Items listed in a dataset:
----

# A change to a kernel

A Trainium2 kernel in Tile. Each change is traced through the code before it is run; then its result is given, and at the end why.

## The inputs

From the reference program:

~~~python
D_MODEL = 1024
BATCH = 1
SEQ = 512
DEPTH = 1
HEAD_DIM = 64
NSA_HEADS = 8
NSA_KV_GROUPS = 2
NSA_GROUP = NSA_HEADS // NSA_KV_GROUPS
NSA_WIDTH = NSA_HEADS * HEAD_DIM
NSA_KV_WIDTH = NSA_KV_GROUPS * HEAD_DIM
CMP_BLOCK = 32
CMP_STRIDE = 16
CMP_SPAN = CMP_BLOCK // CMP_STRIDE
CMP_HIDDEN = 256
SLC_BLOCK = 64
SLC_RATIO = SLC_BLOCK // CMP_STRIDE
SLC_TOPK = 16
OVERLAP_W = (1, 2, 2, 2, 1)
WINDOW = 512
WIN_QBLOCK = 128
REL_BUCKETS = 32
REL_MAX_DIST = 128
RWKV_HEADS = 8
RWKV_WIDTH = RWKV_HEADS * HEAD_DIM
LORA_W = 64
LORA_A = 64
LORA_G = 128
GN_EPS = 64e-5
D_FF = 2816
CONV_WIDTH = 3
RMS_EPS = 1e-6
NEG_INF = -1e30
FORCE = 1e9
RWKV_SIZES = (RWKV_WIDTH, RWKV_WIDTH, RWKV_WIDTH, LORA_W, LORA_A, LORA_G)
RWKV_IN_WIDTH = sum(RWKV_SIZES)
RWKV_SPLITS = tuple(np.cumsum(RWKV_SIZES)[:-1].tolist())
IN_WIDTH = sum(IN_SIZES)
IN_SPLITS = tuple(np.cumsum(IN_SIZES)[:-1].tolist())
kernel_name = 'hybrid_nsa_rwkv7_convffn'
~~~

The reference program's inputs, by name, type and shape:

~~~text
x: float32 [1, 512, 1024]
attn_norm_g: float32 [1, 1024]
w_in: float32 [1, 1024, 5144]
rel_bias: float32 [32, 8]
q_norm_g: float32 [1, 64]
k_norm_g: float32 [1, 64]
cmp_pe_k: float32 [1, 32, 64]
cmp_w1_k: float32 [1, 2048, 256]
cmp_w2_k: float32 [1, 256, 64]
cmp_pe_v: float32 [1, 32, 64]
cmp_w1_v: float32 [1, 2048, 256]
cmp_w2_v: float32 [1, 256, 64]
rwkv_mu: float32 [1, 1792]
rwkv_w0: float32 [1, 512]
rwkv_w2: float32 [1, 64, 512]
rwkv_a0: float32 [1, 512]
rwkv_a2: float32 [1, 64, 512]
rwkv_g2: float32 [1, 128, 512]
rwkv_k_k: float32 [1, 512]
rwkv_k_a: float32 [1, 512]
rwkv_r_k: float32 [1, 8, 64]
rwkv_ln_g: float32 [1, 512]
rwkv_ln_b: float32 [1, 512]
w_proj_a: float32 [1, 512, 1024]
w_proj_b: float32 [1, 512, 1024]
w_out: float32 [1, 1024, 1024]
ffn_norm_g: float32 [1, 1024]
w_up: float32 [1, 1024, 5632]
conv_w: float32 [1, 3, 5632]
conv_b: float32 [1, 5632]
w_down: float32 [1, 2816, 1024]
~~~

----

- **YOUR OBJECTIVE**: Take the lines from the top of the data through the one that contains "SLC_BLOCK = 64" and copy them exactly, leaving out every line after it.

- **SOLVED EXERCISE**:
# A change to a kernel

A Trainium2 kernel in Tile. Each change is traced through the code before it is run; then its result is given, and at the end why.

## The inputs

From the reference program:

~~~python
D_MODEL = 1024
BATCH = 1
SEQ = 512
DEPTH = 1
HEAD_DIM = 64
NSA_HEADS = 8
NSA_KV_GROUPS = 2
NSA_GROUP = NSA_HEADS // NSA_KV_GROUPS
NSA_WIDTH = NSA_HEADS * HEAD_DIM
NSA_KV_WIDTH = NSA_KV_GROUPS * HEAD_DIM
CMP_BLOCK = 32
CMP_STRIDE = 16
CMP_SPAN = CMP_BLOCK // CMP_STRIDE
CMP_HIDDEN = 256
SLC_BLOCK = 64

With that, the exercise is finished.